[[ Records supplied open ]]

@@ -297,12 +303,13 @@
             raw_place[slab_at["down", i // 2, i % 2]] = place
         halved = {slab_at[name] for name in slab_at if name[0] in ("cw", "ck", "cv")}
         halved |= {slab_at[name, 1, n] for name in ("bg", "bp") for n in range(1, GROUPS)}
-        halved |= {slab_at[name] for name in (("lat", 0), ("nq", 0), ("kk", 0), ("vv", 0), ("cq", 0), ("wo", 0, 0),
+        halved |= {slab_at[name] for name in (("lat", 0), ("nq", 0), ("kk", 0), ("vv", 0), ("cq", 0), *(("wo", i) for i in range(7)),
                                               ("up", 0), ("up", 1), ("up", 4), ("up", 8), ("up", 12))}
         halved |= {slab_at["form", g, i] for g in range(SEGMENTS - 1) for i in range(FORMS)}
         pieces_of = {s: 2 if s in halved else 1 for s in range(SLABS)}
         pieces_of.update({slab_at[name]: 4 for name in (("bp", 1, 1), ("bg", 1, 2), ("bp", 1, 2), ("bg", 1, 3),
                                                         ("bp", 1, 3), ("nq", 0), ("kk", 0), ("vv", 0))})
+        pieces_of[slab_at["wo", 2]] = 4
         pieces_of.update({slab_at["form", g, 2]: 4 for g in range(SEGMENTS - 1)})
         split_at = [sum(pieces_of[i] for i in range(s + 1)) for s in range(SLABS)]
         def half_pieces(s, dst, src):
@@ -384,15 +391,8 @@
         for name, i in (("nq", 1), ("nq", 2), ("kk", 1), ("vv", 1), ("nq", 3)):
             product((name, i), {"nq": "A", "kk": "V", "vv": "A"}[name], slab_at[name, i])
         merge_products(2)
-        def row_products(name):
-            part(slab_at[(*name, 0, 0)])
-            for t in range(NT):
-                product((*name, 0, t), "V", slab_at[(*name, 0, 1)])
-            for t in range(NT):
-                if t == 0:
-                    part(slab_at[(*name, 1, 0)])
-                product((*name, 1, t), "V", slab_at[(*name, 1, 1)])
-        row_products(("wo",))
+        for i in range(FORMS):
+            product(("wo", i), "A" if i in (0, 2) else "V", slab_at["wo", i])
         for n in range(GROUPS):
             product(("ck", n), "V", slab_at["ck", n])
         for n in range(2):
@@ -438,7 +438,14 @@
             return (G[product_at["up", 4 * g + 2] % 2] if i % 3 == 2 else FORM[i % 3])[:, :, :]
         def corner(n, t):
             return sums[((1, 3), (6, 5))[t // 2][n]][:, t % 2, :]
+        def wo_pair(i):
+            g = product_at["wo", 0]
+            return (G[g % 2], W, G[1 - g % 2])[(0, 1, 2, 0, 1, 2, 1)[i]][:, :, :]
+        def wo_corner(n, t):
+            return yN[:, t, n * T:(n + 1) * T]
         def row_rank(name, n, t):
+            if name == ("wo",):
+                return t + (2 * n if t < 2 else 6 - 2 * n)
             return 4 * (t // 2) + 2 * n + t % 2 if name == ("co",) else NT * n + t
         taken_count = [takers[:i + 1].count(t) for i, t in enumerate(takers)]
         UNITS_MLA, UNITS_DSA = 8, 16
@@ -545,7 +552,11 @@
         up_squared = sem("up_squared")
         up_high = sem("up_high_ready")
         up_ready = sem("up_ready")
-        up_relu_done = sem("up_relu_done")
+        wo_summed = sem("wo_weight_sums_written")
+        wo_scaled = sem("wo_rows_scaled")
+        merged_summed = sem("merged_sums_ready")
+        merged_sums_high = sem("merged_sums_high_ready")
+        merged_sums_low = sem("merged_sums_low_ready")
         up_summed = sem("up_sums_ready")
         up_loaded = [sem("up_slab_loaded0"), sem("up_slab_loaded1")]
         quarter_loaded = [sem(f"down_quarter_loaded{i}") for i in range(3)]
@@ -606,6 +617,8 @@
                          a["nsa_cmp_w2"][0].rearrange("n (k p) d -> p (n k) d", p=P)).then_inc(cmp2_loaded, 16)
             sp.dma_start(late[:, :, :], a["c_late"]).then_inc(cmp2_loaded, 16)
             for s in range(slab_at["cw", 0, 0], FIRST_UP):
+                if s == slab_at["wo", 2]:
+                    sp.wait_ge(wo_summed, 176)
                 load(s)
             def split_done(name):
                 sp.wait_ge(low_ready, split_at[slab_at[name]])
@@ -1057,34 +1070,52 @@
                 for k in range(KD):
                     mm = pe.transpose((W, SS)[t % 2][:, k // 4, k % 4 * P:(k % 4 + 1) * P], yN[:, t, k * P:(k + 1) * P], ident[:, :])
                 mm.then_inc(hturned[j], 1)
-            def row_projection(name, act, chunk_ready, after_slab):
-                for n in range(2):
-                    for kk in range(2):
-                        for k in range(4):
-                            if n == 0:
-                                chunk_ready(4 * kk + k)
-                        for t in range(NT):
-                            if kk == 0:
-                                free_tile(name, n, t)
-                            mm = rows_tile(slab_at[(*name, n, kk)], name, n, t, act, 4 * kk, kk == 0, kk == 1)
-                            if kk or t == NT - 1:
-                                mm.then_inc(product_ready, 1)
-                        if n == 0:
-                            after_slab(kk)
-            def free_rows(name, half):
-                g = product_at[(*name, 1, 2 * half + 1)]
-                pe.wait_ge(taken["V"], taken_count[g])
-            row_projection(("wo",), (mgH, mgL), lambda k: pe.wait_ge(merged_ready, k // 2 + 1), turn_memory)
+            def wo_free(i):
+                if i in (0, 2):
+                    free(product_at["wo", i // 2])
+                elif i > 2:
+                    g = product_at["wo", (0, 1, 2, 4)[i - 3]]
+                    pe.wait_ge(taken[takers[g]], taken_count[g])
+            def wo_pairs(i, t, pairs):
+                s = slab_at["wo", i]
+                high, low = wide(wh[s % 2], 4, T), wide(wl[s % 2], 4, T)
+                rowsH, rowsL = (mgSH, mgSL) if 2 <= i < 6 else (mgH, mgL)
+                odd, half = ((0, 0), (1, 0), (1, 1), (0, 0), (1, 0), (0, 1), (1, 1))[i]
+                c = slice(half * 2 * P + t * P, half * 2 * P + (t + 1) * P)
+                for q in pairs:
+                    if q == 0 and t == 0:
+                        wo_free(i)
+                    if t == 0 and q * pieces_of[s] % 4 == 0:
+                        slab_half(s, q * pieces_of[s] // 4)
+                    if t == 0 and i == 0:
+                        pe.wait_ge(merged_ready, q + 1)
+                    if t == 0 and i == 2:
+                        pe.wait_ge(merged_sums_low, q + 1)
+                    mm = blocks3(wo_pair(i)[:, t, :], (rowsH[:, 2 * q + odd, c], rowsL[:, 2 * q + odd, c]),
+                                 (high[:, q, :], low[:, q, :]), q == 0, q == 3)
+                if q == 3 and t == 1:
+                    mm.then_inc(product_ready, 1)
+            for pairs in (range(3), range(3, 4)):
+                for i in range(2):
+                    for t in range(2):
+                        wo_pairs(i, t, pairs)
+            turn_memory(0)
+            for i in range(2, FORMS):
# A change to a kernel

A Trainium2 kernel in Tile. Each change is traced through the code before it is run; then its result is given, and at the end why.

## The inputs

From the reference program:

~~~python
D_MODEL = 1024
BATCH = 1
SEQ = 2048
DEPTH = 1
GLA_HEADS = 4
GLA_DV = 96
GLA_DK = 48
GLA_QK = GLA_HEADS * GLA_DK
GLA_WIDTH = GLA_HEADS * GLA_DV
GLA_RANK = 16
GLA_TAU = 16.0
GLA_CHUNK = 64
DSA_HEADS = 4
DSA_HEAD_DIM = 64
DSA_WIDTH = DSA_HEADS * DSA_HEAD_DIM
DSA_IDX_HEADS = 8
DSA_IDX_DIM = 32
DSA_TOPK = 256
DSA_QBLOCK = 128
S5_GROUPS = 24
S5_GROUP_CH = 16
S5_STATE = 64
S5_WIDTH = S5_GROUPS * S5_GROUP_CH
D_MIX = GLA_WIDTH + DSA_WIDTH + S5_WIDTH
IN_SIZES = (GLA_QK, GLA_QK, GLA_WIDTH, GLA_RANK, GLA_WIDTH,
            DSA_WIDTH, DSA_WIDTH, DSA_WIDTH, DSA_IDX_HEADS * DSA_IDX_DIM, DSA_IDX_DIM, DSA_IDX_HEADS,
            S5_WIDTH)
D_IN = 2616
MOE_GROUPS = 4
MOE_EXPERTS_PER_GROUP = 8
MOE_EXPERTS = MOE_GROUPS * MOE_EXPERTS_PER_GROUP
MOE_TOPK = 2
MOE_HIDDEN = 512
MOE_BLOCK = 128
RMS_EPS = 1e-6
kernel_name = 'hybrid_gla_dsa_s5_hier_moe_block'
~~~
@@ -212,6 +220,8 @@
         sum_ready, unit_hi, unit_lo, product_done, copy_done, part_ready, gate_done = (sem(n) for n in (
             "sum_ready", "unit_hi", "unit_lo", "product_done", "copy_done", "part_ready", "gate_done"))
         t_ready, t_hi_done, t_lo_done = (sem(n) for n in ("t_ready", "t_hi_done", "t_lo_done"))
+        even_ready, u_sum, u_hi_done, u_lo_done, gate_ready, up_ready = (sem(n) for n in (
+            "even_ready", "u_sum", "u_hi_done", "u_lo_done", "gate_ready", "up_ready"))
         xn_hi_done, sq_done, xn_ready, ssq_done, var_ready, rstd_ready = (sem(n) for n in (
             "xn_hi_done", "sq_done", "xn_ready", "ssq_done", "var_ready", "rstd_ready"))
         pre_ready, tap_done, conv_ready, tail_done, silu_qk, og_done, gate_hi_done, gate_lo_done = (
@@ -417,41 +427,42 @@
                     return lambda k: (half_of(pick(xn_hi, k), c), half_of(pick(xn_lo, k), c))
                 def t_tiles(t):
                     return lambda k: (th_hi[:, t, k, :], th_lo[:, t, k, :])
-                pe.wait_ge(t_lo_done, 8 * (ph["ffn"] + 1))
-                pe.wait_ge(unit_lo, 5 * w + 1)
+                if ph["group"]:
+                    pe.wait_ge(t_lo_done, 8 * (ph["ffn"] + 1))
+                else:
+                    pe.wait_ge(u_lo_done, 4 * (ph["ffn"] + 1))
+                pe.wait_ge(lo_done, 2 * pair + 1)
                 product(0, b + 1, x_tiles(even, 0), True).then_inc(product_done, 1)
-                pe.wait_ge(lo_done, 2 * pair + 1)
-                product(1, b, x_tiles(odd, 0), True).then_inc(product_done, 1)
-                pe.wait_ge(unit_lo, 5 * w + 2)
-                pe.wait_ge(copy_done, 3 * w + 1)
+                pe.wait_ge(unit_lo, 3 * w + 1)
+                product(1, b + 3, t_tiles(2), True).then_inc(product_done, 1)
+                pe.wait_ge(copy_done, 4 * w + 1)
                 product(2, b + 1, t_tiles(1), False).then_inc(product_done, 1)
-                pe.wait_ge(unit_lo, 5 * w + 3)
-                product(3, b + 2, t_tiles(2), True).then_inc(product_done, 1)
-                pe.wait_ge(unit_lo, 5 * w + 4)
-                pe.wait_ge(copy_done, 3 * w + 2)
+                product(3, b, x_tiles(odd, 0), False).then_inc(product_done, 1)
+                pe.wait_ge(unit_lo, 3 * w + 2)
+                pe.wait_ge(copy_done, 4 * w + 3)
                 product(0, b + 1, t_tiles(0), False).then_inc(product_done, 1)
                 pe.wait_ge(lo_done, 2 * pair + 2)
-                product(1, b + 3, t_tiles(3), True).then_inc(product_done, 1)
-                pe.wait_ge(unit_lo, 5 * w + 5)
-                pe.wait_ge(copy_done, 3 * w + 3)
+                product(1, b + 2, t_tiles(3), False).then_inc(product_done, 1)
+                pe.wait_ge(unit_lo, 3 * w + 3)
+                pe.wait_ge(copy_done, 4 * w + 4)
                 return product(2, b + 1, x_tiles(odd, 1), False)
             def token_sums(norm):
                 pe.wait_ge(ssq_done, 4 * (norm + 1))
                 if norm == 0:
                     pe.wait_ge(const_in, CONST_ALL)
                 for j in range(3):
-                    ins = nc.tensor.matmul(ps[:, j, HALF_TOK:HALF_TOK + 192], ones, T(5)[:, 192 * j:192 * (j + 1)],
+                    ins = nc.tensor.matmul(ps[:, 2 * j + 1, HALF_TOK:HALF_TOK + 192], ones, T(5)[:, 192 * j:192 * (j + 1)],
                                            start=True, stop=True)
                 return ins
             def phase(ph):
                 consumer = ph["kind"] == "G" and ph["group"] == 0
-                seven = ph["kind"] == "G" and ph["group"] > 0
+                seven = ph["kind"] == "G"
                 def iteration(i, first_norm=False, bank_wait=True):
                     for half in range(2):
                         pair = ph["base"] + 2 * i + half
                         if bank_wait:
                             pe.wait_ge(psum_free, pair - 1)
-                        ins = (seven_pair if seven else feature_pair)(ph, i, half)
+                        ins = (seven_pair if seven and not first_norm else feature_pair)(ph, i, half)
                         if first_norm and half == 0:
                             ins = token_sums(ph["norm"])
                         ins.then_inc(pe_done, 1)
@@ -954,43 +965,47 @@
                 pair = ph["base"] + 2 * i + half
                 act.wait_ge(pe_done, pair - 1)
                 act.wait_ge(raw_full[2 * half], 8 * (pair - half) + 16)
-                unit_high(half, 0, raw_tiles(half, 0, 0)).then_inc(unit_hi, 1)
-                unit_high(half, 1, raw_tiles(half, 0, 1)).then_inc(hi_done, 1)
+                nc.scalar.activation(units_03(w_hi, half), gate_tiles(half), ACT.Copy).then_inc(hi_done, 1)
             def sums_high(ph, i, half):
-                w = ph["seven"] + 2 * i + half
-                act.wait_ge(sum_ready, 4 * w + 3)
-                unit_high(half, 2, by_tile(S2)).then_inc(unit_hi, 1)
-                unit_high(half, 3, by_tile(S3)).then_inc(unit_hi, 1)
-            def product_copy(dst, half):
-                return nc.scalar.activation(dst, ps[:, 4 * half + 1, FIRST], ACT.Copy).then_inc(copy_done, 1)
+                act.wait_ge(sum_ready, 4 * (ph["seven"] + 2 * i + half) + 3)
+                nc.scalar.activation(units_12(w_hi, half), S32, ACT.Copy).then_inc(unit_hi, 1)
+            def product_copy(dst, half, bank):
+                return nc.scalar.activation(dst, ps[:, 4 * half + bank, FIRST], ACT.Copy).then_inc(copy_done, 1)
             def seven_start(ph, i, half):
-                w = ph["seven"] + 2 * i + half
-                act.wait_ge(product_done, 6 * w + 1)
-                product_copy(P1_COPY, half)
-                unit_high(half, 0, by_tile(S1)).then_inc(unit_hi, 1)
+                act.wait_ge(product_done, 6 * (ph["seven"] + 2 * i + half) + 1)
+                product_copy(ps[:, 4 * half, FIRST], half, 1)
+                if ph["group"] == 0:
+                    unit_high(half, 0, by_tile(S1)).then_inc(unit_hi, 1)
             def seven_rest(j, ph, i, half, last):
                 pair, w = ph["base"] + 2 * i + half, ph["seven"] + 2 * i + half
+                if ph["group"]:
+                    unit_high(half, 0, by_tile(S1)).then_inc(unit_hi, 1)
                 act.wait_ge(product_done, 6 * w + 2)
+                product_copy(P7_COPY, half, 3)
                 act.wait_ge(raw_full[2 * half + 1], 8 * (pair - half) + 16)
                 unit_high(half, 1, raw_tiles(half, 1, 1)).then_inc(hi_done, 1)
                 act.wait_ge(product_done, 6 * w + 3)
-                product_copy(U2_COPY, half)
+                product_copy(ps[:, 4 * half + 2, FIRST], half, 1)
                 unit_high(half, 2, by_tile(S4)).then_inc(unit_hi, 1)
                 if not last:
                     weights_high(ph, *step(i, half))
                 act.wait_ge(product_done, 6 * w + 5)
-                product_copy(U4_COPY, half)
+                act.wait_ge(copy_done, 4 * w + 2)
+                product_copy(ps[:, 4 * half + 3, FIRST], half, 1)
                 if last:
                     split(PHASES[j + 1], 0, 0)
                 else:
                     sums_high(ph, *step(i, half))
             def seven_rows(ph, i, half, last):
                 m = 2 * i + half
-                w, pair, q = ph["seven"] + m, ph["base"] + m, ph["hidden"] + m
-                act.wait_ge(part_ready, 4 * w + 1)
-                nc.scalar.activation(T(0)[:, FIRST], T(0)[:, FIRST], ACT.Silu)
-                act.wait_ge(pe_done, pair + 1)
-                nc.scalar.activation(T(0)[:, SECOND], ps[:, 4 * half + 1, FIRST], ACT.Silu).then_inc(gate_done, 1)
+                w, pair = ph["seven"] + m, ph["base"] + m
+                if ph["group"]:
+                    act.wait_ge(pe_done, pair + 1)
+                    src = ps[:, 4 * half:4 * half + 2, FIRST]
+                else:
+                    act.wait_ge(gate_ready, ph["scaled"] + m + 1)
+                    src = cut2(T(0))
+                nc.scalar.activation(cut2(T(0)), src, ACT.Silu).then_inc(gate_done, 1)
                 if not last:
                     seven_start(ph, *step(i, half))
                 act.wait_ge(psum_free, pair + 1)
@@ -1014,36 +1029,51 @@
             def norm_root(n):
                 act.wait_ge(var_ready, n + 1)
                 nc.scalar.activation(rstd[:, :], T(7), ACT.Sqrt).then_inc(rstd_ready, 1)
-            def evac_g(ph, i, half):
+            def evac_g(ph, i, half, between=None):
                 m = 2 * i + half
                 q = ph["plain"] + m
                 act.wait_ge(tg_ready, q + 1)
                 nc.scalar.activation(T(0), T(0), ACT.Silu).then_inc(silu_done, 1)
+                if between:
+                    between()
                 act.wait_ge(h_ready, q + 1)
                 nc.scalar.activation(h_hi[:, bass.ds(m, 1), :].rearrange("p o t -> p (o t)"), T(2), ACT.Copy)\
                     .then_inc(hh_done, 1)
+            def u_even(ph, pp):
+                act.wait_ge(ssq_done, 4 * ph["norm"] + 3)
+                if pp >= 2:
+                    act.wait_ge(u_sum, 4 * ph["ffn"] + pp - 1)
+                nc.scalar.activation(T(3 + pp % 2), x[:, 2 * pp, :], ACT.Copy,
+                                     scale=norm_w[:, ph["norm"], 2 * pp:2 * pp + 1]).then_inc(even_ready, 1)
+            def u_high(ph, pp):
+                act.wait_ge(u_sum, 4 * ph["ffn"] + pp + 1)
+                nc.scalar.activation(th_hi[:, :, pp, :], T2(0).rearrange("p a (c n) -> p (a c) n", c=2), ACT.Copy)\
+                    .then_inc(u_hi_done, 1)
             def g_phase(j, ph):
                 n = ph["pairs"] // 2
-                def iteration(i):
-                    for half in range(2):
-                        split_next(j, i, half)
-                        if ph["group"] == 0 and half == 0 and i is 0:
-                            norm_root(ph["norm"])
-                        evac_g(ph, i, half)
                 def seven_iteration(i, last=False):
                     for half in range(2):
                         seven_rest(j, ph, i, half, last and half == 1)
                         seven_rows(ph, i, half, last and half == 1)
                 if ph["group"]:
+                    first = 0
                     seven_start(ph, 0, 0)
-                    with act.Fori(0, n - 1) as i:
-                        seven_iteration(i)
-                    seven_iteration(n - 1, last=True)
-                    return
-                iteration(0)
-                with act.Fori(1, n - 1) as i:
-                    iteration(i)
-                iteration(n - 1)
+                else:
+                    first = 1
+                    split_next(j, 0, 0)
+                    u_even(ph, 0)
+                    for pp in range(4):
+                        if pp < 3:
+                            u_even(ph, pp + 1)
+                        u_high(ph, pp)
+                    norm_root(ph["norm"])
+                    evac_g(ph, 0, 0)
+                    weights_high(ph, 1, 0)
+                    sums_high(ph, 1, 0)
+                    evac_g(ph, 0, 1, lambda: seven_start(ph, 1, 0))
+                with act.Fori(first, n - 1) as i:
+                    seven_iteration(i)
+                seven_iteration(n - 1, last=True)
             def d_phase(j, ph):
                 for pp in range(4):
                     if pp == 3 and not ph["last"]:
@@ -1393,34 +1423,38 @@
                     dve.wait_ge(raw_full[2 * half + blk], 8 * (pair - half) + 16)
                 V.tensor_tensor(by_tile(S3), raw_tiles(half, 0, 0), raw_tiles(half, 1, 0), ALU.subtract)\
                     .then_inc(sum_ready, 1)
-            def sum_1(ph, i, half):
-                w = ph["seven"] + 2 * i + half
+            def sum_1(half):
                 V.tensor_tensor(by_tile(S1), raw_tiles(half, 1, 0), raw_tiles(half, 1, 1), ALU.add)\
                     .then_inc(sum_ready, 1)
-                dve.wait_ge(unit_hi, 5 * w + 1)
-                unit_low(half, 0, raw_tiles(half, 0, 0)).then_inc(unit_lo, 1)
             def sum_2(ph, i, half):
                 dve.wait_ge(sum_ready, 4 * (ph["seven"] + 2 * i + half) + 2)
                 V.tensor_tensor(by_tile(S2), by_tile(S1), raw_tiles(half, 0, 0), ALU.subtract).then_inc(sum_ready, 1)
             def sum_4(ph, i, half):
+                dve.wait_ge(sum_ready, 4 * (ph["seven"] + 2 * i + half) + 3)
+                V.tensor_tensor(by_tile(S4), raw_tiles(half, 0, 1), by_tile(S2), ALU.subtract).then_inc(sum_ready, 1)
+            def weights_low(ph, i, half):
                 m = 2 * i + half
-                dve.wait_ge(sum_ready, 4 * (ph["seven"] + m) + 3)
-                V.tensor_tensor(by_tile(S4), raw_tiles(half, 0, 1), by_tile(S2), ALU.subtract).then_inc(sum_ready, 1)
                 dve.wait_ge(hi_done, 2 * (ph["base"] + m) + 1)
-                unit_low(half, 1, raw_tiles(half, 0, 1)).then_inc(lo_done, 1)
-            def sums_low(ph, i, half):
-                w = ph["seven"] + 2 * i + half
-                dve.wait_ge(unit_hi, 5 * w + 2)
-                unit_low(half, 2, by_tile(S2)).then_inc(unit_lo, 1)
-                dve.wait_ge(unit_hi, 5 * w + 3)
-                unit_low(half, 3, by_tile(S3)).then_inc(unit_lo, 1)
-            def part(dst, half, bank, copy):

[[ Records supplied closed ]]

Exercise description:
Please filter the data down to the lines containing the word "subtract".

Answer space:
                 V.tensor_tensor(by_tile(S3), raw_tiles(half, 0, 0), raw_tiles(half, 1, 0), ALU.subtract)\
                 V.tensor_tensor(by_tile(S2), by_tile(S1), raw_tiles(half, 0, 0), ALU.subtract).then_inc(sum_ready, 1)
+                V.tensor_tensor(by_tile(S4), raw_tiles(half, 0, 1), by_tile(S2), ALU.subtract).then_inc(sum_ready, 1)
-                V.tensor_tensor(by_tile(S4), raw_tiles(half, 0, 1), by_tile(S2), ALU.subtract).then_inc(sum_ready, 1)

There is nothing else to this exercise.